> _Given data_:
------------------------------
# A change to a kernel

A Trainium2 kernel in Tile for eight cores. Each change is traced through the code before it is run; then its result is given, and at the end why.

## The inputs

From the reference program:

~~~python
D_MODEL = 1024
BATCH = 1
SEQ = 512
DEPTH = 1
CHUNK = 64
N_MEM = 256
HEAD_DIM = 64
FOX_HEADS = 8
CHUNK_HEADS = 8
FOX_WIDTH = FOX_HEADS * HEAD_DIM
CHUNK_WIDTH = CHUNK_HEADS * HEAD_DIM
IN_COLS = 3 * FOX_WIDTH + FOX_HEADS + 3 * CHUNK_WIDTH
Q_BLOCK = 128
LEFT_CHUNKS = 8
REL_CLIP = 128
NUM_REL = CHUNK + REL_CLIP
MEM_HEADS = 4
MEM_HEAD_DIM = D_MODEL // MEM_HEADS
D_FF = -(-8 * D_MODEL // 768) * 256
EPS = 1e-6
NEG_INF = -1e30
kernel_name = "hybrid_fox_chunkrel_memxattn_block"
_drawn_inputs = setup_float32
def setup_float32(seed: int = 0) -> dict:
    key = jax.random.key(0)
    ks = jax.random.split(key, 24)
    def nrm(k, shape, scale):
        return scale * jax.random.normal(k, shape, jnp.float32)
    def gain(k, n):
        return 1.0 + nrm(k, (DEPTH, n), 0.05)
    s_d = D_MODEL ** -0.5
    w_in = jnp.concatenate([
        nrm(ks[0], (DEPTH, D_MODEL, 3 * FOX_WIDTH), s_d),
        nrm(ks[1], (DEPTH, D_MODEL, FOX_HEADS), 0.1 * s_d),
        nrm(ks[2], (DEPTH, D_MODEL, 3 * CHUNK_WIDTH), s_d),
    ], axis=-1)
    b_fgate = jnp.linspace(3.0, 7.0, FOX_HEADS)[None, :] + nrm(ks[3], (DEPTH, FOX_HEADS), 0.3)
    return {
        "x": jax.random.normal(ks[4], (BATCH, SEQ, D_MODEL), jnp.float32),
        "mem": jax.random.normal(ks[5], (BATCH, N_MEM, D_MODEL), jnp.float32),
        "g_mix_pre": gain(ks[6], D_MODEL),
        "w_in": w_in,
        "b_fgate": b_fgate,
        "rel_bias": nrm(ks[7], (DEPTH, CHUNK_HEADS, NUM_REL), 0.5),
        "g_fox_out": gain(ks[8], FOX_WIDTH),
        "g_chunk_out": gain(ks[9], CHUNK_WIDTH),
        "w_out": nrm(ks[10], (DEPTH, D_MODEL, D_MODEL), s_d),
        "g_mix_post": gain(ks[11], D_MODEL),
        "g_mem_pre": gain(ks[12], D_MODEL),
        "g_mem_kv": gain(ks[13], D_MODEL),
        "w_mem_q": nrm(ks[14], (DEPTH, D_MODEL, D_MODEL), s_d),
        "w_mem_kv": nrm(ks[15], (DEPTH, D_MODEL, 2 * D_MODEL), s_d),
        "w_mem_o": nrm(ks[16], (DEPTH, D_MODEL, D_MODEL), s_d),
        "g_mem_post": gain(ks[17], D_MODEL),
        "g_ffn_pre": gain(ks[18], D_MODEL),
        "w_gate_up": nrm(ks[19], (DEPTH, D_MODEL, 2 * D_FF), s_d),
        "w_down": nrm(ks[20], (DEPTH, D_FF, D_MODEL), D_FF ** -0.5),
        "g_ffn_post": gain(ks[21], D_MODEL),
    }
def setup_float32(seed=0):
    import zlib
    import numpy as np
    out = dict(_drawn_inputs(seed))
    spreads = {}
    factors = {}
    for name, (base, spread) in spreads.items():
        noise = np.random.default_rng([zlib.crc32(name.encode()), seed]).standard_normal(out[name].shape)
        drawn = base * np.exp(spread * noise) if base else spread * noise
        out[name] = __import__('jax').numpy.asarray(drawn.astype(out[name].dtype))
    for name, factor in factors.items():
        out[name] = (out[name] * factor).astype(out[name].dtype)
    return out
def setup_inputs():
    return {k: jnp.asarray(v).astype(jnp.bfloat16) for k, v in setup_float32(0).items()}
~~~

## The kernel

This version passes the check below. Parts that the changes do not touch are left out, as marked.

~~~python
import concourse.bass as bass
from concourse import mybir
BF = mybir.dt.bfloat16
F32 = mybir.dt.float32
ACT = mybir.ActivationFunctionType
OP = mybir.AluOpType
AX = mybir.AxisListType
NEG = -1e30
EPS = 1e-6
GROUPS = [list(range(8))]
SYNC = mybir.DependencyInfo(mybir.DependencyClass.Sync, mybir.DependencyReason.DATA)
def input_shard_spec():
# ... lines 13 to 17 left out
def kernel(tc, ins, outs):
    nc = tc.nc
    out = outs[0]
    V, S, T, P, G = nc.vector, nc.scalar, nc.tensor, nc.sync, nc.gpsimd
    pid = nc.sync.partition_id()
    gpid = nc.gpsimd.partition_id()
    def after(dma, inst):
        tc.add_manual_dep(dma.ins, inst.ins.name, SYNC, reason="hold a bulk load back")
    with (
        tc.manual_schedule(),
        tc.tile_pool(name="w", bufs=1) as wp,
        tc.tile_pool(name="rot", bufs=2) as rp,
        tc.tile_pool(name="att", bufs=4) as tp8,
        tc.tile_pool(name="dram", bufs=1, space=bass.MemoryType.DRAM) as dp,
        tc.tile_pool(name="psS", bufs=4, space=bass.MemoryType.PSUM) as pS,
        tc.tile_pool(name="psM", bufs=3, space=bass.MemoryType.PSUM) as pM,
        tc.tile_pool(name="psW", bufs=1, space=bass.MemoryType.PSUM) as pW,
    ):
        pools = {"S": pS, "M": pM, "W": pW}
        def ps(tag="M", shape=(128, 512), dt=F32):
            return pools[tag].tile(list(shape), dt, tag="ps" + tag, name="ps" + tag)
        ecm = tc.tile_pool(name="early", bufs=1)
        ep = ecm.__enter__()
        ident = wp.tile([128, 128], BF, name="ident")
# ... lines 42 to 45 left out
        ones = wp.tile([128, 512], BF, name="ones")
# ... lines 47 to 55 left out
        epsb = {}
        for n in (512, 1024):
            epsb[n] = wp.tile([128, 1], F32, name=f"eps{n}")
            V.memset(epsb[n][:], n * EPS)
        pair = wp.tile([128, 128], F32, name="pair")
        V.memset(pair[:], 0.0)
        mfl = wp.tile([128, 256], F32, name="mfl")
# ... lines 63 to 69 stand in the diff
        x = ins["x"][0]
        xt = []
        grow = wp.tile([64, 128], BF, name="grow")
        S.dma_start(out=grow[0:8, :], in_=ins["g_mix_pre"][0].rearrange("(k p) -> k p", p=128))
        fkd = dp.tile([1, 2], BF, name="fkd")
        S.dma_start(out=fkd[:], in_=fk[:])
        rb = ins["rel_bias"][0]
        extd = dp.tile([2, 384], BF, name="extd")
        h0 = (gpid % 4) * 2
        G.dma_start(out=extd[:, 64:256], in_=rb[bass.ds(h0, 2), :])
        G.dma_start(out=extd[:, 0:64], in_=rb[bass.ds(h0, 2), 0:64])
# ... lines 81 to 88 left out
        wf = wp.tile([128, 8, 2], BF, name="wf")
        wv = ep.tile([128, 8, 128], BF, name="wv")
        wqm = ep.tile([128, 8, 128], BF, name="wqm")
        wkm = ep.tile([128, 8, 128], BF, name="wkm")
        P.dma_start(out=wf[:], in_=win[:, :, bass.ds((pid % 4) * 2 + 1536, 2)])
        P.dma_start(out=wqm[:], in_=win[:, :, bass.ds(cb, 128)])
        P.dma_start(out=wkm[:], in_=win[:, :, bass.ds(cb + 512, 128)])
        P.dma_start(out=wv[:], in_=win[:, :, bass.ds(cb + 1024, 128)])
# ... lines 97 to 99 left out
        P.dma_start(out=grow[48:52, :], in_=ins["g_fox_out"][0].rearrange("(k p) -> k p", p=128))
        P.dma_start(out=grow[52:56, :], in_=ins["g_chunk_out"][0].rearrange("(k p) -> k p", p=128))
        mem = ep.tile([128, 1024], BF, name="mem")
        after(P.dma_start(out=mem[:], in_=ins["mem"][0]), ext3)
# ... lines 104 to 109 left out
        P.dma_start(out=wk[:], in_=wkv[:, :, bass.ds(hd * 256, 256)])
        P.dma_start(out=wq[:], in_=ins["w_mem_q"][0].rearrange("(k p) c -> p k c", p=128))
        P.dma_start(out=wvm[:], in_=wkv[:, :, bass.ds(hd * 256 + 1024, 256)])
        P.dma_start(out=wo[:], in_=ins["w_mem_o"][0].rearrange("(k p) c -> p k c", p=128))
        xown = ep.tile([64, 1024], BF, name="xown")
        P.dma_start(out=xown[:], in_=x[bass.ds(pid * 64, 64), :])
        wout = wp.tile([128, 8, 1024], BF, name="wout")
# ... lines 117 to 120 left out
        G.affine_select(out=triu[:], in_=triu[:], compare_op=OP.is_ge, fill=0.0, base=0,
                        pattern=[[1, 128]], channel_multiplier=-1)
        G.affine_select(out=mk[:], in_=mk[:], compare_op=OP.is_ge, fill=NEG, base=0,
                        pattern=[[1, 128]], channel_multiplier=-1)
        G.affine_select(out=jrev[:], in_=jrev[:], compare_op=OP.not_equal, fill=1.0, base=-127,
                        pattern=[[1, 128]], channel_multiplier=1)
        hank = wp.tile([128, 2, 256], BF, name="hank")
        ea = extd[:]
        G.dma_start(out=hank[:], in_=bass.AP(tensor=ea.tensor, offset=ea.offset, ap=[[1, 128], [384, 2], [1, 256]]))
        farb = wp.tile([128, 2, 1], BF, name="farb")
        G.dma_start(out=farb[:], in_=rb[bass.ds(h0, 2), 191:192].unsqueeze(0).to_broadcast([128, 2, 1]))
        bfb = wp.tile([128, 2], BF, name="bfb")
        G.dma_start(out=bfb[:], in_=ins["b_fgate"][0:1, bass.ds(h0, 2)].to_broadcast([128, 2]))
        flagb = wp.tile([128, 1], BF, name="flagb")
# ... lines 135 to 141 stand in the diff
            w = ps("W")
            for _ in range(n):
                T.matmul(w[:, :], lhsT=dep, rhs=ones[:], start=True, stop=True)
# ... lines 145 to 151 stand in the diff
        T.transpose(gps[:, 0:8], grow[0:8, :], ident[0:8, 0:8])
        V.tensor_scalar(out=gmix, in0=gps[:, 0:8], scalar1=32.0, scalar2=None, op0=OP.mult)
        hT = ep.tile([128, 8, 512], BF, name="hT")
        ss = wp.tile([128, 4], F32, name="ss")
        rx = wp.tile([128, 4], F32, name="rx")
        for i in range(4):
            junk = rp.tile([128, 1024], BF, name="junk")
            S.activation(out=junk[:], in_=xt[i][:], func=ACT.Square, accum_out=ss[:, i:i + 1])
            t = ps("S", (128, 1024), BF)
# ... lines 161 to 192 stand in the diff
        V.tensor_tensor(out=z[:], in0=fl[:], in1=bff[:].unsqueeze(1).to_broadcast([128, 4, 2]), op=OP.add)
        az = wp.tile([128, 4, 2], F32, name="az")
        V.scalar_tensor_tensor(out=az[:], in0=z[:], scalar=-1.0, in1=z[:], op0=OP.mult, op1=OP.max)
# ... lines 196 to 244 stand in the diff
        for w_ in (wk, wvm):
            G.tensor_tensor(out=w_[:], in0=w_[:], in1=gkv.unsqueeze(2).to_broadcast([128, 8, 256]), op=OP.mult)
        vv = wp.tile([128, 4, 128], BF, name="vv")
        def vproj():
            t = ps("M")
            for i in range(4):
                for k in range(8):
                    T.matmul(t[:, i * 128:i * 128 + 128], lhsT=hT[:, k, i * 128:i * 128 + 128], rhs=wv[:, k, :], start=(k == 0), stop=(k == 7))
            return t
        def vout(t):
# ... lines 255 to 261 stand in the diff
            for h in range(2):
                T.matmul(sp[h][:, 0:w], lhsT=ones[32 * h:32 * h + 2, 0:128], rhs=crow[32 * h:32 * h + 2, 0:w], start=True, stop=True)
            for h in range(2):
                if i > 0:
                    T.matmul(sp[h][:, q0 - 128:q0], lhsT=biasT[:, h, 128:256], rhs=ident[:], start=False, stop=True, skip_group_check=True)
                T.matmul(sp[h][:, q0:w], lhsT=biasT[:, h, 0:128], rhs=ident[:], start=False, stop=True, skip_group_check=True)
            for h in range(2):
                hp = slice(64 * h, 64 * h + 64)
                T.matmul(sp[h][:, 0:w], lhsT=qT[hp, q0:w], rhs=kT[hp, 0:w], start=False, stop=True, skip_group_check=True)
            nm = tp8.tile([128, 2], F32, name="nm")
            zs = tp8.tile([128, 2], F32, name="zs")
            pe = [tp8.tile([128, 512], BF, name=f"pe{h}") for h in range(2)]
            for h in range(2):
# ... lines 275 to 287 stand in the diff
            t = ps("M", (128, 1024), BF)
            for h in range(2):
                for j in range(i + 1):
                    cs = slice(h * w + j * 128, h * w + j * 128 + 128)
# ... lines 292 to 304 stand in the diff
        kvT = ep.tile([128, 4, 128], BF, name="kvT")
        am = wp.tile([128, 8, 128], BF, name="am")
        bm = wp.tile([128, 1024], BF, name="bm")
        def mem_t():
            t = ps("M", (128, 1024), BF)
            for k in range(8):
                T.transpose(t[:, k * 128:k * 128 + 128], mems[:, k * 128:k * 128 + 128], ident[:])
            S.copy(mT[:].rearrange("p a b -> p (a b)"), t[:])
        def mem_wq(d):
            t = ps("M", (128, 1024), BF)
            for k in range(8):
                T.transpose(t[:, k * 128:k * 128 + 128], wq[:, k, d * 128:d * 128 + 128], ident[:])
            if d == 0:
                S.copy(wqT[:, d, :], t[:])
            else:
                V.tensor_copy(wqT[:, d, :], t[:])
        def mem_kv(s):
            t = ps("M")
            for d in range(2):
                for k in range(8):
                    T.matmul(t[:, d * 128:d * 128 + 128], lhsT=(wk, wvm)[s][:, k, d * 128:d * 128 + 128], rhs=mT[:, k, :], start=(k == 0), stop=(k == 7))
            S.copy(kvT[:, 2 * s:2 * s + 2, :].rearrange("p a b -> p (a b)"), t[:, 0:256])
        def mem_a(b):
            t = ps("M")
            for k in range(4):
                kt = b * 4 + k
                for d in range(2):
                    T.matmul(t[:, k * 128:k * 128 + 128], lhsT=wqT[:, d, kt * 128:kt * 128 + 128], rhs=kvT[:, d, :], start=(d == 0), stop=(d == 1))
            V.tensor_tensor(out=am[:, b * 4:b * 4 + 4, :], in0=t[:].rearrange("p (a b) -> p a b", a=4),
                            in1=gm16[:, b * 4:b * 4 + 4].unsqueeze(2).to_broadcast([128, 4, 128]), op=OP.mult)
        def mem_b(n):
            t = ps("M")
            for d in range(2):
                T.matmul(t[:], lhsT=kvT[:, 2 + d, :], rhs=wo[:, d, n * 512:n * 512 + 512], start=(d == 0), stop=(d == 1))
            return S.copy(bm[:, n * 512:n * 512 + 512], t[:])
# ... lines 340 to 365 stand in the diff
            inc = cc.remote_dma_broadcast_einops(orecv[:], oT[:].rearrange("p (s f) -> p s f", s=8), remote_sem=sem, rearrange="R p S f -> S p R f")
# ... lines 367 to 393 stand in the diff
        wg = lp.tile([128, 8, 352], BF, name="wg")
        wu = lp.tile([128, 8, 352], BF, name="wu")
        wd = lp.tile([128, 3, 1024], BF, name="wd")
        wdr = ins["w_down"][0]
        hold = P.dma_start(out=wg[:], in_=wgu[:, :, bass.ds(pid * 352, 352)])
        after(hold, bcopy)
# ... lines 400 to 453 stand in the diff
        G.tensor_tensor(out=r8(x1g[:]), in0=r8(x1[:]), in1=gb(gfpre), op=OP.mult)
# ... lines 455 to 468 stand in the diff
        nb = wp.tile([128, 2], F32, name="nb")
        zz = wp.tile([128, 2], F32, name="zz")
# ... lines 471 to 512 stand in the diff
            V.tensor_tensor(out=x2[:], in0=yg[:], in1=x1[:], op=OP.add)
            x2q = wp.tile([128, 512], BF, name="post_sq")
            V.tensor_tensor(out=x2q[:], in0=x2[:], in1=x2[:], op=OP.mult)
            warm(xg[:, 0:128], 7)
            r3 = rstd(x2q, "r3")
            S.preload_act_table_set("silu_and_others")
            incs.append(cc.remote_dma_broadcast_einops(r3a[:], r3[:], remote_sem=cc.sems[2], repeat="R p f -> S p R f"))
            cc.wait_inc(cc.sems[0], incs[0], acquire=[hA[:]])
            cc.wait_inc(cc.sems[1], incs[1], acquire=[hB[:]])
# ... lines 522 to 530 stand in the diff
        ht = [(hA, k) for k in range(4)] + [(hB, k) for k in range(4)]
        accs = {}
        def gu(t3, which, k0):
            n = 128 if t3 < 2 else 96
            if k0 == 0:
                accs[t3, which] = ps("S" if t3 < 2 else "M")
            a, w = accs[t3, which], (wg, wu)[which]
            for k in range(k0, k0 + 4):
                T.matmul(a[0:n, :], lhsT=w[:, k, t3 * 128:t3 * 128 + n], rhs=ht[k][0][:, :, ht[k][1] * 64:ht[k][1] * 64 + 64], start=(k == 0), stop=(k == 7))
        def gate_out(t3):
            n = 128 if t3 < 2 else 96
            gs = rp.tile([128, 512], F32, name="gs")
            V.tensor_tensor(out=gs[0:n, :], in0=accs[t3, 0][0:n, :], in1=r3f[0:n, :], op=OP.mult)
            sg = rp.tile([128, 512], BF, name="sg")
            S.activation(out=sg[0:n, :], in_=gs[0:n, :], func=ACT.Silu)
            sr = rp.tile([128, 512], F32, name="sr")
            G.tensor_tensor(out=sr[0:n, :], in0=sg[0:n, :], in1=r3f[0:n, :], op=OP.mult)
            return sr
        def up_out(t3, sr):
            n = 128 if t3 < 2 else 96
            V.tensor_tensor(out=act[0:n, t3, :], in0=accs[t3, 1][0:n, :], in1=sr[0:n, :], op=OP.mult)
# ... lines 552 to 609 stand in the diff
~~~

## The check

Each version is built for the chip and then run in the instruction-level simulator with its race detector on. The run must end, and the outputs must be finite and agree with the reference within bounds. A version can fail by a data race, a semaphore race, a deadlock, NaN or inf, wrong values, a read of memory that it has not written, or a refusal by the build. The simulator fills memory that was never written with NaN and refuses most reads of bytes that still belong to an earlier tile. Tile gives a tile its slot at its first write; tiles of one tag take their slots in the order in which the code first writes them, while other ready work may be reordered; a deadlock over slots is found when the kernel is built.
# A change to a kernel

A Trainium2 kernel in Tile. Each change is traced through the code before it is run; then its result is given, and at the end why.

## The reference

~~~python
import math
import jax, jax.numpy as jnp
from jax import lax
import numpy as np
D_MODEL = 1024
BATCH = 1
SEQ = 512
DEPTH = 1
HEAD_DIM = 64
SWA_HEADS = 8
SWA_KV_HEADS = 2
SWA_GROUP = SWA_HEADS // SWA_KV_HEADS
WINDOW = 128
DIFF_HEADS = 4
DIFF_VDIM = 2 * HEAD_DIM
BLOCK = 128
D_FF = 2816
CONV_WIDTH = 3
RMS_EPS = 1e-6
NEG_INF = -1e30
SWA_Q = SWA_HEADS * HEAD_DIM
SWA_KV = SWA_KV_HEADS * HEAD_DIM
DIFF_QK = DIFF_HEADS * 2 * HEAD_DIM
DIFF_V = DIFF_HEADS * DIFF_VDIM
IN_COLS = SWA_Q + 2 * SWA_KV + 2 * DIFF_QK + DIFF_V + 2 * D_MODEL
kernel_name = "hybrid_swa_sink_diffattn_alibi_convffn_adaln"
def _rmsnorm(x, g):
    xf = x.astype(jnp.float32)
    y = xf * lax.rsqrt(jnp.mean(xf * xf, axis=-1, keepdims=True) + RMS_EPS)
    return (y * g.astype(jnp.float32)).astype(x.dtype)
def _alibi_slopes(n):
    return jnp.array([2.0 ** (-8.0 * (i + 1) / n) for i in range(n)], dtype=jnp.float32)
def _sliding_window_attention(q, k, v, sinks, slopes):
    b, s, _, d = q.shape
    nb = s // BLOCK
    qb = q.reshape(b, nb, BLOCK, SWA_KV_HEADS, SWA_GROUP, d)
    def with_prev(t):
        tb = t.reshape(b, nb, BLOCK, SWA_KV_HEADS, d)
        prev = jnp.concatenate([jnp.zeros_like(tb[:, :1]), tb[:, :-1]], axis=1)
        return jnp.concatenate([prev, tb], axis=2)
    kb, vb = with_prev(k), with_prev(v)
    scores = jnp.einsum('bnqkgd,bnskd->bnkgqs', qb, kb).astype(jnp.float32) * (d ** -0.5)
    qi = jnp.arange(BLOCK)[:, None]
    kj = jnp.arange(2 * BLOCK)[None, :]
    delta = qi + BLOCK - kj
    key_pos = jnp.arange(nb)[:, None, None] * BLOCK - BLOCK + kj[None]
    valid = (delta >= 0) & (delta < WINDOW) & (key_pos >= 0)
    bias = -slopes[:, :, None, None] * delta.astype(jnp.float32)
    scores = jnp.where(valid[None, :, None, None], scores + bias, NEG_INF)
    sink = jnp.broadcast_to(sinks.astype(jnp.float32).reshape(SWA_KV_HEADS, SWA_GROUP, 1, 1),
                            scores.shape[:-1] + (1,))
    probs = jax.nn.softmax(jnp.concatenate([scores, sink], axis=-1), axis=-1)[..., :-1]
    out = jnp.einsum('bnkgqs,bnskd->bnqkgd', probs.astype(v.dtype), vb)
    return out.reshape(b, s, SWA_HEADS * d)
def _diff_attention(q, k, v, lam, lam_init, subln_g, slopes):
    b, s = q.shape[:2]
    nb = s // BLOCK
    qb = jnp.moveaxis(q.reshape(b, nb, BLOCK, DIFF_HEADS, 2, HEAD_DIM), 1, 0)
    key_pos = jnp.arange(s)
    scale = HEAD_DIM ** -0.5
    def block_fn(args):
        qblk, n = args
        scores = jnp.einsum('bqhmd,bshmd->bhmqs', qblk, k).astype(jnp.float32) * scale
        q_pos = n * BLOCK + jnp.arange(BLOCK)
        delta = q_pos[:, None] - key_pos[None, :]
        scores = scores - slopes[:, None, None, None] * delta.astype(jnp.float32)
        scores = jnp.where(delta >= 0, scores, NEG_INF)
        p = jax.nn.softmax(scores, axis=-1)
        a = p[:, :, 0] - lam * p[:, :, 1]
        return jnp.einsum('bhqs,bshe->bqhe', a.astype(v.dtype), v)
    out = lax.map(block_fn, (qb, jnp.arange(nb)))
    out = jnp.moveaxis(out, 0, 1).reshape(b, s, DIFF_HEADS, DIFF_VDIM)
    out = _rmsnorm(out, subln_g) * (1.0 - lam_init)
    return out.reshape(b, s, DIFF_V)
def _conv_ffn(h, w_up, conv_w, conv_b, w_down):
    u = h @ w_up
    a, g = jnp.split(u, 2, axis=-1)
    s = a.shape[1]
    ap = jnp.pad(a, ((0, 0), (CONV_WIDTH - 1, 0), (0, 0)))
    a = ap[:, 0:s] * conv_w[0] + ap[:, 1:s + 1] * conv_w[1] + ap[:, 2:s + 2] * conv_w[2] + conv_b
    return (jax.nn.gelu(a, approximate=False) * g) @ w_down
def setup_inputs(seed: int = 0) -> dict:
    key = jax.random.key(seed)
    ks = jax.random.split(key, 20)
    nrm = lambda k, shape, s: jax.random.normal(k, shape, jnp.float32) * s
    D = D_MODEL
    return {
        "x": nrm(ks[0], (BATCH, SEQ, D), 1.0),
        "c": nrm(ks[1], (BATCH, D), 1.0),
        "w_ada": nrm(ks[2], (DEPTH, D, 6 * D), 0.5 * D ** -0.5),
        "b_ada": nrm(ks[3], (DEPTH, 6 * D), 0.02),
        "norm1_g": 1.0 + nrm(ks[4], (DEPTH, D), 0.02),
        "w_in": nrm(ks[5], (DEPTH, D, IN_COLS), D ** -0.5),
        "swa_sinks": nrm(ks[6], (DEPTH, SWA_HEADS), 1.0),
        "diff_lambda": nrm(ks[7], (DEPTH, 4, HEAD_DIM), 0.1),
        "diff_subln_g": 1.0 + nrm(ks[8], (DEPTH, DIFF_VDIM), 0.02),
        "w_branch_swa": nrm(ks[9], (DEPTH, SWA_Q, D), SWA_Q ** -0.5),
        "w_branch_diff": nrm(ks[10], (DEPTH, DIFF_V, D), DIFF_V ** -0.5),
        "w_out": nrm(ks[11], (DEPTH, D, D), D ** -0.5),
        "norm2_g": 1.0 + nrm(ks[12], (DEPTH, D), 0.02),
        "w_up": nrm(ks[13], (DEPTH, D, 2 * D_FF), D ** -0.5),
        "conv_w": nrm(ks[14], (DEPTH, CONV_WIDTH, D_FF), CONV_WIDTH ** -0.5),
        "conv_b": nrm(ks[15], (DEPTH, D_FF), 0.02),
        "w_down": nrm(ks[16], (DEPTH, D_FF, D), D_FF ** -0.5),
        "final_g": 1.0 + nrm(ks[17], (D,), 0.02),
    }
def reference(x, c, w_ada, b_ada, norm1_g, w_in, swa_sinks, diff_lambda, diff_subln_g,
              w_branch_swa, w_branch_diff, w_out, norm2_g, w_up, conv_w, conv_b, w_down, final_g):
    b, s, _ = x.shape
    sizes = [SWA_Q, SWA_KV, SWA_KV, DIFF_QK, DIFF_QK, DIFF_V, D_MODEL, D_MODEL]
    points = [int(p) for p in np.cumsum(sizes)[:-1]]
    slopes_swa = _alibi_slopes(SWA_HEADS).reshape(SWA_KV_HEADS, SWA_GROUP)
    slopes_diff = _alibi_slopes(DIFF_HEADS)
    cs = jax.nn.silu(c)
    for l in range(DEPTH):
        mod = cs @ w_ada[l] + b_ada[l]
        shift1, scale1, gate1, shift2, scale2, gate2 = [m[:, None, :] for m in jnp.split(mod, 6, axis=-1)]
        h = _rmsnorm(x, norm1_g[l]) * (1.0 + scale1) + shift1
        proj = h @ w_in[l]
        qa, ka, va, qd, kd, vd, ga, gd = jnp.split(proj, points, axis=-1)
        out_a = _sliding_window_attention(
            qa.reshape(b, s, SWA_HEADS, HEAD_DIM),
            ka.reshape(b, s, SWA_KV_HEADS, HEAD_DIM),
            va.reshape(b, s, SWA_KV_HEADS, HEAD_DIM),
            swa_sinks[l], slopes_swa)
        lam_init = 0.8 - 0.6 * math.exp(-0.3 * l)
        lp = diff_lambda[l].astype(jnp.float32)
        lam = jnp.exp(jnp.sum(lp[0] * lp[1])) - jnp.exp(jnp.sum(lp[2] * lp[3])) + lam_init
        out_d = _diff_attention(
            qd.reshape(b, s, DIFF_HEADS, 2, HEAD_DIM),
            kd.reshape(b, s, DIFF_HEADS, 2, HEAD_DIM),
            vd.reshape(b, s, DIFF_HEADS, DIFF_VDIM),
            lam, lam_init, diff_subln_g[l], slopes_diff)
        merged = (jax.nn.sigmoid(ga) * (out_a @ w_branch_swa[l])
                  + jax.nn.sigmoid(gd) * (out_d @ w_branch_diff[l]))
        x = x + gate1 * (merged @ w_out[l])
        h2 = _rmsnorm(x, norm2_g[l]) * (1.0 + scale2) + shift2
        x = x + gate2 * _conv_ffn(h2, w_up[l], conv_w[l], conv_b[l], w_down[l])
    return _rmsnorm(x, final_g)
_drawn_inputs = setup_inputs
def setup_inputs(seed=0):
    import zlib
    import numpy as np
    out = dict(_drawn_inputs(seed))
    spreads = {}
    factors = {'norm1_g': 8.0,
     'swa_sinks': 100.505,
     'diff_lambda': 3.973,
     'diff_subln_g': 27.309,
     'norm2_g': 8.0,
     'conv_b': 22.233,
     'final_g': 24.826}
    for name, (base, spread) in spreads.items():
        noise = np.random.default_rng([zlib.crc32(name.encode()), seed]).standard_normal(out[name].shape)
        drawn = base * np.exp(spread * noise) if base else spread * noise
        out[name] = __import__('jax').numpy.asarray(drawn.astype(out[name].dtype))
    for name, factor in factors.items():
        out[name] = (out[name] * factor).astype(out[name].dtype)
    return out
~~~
------------------------------
Please output exactly the lines between the one holding "# ... lines 47 to 55 left out" and the one holding "# ... lines 104 to 109 left out" in the records above, inclusive, and nothing more.

> _Answer to the exercise_:
# ... lines 47 to 55 left out
        epsb = {}
        for n in (512, 1024):
            epsb[n] = wp.tile([128, 1], F32, name=f"eps{n}")
            V.memset(epsb[n][:], n * EPS)
        pair = wp.tile([128, 128], F32, name="pair")
        V.memset(pair[:], 0.0)
        mfl = wp.tile([128, 256], F32, name="mfl")
# ... lines 63 to 69 stand in the diff
        x = ins["x"][0]
        xt = []
        grow = wp.tile([64, 128], BF, name="grow")
        S.dma_start(out=grow[0:8, :], in_=ins["g_mix_pre"][0].rearrange("(k p) -> k p", p=128))
        fkd = dp.tile([1, 2], BF, name="fkd")
        S.dma_start(out=fkd[:], in_=fk[:])
        rb = ins["rel_bias"][0]
        extd = dp.tile([2, 384], BF, name="extd")
        h0 = (gpid % 4) * 2
        G.dma_start(out=extd[:, 64:256], in_=rb[bass.ds(h0, 2), :])
        G.dma_start(out=extd[:, 0:64], in_=rb[bass.ds(h0, 2), 0:64])
# ... lines 81 to 88 left out
        wf = wp.tile([128, 8, 2], BF, name="wf")
        wv = ep.tile([128, 8, 128], BF, name="wv")
        wqm = ep.tile([128, 8, 128], BF, name="wqm")
        wkm = ep.tile([128, 8, 128], BF, name="wkm")
        P.dma_start(out=wf[:], in_=win[:, :, bass.ds((pid % 4) * 2 + 1536, 2)])
        P.dma_start(out=wqm[:], in_=win[:, :, bass.ds(cb, 128)])
        P.dma_start(out=wkm[:], in_=win[:, :, bass.ds(cb + 512, 128)])
        P.dma_start(out=wv[:], in_=win[:, :, bass.ds(cb + 1024, 128)])
# ... lines 97 to 99 left out
        P.dma_start(out=grow[48:52, :], in_=ins["g_fox_out"][0].rearrange("(k p) -> k p", p=128))
        P.dma_start(out=grow[52:56, :], in_=ins["g_chunk_out"][0].rearrange("(k p) -> k p", p=128))
        mem = ep.tile([128, 1024], BF, name="mem")
        after(P.dma_start(out=mem[:], in_=ins["mem"][0]), ext3)
# ... lines 104 to 109 left out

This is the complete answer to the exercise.